**Brief**
Report, from the records below, every line where the word "name" appears.

═══ Exercise data

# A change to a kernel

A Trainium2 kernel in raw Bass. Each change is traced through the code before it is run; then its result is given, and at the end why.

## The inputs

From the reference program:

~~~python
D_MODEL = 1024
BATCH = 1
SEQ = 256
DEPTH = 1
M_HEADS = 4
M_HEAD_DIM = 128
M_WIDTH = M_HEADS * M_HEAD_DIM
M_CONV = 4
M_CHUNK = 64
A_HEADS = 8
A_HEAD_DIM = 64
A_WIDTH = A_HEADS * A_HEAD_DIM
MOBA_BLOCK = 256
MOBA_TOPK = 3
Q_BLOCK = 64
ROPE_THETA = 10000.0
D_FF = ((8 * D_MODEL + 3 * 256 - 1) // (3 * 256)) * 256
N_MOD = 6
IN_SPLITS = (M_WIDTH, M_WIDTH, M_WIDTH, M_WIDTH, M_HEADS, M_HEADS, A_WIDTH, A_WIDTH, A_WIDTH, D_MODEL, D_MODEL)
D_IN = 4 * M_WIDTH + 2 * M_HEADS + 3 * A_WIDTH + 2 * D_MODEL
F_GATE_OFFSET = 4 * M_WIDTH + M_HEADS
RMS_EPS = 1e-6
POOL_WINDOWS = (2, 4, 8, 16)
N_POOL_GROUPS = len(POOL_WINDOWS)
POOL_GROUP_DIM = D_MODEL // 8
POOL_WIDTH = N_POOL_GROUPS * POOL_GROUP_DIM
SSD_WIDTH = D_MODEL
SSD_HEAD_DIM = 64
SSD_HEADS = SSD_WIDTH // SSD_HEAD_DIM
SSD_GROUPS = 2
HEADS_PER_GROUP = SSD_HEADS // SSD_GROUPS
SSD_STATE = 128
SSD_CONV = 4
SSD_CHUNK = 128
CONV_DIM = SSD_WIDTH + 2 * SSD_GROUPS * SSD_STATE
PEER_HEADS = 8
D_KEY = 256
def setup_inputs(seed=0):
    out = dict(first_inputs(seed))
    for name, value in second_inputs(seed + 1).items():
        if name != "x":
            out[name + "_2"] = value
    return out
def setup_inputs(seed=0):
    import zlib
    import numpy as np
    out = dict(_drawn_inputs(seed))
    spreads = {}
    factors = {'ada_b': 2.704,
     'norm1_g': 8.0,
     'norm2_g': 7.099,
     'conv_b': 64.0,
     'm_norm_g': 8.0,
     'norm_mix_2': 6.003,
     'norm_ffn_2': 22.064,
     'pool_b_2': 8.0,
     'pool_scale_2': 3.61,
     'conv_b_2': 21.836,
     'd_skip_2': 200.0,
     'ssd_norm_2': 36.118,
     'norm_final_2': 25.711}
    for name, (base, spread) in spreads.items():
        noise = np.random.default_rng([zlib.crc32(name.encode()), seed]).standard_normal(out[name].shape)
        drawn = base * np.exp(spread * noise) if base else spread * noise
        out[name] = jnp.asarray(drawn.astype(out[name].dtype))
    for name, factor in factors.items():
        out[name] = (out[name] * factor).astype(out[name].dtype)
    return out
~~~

══════

**Task response**
    for name, value in second_inputs(seed + 1).items():
        if name != "x":
            out[name + "_2"] = value
    for name, (base, spread) in spreads.items():
        noise = np.random.default_rng([zlib.crc32(name.encode()), seed]).standard_normal(out[name].shape)
        out[name] = jnp.asarray(drawn.astype(out[name].dtype))
    for name, factor in factors.items():
        out[name] = (out[name] * factor).astype(out[name].dtype)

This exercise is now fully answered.